#### The problem
From the first line of the data below, copy each line up to the one containing "pe.transpose(ps[:, 2048:2048 +", and include that line too.

Stored dataset items
╭──

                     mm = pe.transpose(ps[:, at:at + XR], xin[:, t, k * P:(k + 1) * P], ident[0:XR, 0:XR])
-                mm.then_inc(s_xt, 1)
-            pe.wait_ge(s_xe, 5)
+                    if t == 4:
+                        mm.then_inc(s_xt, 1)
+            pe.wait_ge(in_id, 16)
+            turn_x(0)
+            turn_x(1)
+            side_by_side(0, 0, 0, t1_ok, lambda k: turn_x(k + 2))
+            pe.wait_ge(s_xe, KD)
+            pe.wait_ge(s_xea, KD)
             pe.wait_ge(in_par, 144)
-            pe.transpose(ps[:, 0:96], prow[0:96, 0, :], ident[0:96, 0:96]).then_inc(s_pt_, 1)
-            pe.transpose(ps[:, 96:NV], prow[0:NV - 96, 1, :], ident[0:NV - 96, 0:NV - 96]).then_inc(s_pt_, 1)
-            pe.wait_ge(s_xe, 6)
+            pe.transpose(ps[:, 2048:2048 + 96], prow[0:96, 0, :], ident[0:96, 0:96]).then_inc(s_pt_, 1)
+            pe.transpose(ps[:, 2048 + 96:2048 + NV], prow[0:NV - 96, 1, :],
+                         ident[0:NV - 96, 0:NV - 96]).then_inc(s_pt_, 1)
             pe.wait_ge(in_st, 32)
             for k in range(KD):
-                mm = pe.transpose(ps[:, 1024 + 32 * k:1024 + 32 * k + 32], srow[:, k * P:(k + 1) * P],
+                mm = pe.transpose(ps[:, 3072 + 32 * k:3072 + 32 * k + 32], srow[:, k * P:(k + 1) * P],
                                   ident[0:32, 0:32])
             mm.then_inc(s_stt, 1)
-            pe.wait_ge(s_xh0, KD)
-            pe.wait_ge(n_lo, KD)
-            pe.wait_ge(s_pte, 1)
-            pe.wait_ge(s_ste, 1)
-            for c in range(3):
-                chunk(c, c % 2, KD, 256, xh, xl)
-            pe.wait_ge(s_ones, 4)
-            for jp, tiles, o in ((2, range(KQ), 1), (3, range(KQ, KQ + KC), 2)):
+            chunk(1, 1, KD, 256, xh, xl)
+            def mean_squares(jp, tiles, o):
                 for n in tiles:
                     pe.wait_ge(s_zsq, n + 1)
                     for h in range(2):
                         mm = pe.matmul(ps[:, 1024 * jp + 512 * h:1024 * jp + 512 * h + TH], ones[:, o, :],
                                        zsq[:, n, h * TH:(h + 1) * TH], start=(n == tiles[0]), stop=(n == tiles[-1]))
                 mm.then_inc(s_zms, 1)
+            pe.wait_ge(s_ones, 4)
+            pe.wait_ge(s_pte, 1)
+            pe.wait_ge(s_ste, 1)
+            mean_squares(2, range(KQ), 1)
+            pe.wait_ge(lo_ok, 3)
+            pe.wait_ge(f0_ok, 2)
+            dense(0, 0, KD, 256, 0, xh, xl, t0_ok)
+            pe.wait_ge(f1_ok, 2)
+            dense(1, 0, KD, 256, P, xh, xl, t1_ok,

╰──

#### Written response
                     mm = pe.transpose(ps[:, at:at + XR], xin[:, t, k * P:(k + 1) * P], ident[0:XR, 0:XR])
-                mm.then_inc(s_xt, 1)
-            pe.wait_ge(s_xe, 5)
+                    if t == 4:
+                        mm.then_inc(s_xt, 1)
+            pe.wait_ge(in_id, 16)
+            turn_x(0)
+            turn_x(1)
+            side_by_side(0, 0, 0, t1_ok, lambda k: turn_x(k + 2))
+            pe.wait_ge(s_xe, KD)
+            pe.wait_ge(s_xea, KD)
             pe.wait_ge(in_par, 144)
-            pe.transpose(ps[:, 0:96], prow[0:96, 0, :], ident[0:96, 0:96]).then_inc(s_pt_, 1)
-            pe.transpose(ps[:, 96:NV], prow[0:NV - 96, 1, :], ident[0:NV - 96, 0:NV - 96]).then_inc(s_pt_, 1)
-            pe.wait_ge(s_xe, 6)
+            pe.transpose(ps[:, 2048:2048 + 96], prow[0:96, 0, :], ident[0:96, 0:96]).then_inc(s_pt_, 1)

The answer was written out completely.